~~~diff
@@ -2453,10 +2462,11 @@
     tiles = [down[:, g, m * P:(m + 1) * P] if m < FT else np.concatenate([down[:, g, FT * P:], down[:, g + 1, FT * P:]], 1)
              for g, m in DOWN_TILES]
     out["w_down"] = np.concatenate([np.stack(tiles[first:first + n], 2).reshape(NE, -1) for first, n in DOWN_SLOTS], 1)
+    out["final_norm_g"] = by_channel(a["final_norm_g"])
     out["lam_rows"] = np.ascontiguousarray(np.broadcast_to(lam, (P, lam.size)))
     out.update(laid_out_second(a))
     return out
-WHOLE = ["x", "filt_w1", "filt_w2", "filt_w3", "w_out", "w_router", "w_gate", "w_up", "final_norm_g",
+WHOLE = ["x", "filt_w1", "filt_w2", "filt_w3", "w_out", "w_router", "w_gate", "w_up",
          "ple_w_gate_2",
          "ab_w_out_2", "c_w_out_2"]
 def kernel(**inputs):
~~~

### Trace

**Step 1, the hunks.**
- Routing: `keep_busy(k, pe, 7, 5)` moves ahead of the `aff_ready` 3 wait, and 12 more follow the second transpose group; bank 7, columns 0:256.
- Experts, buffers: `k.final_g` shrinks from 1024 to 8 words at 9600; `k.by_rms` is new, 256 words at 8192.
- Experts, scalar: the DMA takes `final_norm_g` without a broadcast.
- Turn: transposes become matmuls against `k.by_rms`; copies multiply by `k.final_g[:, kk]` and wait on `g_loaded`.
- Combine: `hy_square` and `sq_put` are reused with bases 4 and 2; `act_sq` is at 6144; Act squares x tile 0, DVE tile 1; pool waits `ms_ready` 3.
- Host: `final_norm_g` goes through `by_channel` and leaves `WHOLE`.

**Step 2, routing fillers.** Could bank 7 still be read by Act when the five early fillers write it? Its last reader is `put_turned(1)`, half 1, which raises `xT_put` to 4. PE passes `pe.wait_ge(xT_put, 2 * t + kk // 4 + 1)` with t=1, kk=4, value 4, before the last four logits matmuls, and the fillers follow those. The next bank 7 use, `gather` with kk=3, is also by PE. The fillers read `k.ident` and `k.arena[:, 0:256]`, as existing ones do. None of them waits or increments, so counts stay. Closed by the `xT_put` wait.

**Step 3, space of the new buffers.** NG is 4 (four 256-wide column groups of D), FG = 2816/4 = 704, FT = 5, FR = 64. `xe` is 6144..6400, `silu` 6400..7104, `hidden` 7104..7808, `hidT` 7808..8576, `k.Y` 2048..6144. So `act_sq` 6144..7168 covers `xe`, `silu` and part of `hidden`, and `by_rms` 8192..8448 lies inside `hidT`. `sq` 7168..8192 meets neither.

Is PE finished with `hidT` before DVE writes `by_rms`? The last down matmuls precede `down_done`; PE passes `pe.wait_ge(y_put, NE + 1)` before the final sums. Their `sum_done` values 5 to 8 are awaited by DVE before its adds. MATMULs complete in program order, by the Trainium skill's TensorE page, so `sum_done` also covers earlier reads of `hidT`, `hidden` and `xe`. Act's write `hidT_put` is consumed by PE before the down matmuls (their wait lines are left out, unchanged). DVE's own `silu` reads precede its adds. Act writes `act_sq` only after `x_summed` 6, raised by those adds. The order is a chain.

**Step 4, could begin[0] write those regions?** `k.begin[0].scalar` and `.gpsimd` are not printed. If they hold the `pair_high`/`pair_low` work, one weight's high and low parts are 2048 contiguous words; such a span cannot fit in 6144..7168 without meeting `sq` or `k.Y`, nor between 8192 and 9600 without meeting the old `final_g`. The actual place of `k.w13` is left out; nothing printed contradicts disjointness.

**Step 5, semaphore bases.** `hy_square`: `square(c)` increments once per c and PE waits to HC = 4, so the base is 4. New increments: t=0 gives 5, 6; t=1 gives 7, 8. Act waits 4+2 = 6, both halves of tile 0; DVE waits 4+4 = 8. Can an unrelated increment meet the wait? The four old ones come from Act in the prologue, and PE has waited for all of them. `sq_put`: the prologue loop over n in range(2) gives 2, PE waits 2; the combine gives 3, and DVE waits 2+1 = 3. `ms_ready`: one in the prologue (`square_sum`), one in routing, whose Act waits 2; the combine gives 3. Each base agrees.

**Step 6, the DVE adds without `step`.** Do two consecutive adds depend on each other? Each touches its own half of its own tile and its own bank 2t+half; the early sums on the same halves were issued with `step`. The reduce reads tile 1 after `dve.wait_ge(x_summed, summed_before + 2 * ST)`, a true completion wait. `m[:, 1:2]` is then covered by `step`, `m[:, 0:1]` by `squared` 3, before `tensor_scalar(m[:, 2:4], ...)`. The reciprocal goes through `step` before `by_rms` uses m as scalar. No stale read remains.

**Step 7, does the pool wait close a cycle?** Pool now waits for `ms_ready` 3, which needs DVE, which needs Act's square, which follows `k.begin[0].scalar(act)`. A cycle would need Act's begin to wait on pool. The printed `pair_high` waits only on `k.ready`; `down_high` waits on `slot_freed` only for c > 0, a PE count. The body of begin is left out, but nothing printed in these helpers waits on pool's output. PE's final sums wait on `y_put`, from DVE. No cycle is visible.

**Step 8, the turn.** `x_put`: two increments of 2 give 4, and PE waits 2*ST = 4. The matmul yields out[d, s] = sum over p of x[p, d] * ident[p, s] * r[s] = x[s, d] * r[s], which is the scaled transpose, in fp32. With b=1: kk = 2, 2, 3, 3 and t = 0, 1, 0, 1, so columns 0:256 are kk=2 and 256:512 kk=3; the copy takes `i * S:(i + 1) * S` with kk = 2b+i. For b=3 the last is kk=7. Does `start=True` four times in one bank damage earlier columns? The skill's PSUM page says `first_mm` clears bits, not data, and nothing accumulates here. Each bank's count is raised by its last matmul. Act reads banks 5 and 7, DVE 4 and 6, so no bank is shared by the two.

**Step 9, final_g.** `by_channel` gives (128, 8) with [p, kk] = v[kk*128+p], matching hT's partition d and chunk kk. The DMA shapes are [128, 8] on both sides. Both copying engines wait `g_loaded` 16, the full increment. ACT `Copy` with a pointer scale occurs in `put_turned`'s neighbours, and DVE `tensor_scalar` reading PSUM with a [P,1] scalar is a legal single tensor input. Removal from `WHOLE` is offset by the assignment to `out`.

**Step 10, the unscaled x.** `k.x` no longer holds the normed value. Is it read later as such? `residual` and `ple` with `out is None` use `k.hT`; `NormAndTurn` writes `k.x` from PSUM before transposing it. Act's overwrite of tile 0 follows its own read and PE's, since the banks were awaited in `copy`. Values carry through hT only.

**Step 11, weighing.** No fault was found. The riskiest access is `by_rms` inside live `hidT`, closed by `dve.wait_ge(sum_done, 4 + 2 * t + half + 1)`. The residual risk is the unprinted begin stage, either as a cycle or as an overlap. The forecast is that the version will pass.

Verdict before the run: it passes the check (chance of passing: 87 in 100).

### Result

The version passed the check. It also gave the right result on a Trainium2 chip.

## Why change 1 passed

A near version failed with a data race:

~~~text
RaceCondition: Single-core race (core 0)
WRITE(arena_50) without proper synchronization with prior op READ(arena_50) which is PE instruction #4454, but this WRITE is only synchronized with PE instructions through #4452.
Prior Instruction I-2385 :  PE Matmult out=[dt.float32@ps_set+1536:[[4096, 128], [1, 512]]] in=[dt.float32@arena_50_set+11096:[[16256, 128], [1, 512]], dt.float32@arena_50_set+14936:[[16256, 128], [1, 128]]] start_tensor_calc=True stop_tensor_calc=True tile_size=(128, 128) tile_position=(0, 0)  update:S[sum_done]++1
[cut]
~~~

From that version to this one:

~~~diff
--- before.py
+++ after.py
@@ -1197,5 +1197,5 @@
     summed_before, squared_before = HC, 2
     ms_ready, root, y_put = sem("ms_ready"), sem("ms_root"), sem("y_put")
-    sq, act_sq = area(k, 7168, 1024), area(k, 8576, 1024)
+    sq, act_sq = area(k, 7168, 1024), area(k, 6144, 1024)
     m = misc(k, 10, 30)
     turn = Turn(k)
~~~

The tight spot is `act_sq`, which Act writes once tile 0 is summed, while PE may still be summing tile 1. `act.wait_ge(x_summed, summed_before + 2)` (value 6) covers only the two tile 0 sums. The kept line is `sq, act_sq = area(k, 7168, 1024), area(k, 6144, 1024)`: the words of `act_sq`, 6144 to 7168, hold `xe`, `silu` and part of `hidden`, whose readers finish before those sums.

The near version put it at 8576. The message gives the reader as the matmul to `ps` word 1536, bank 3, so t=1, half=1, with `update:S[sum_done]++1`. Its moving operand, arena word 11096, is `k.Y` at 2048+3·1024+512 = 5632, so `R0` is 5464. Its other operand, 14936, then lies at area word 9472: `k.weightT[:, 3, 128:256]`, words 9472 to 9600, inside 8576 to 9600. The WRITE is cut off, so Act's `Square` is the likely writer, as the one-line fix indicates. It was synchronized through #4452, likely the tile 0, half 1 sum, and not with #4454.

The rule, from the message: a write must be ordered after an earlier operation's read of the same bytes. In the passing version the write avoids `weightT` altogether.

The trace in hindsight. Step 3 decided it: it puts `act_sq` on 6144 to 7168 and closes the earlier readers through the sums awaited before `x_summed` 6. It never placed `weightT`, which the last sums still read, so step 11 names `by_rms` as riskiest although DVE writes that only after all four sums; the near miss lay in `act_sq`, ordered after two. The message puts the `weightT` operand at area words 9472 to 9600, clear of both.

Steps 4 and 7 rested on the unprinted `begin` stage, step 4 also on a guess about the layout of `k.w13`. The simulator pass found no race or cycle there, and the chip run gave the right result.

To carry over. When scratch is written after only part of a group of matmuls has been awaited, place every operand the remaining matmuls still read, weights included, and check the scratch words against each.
======
Going through the records, work out how many lines contain the word "such". Please answer with the number only.

> _EXPECTED ANSWER_: 2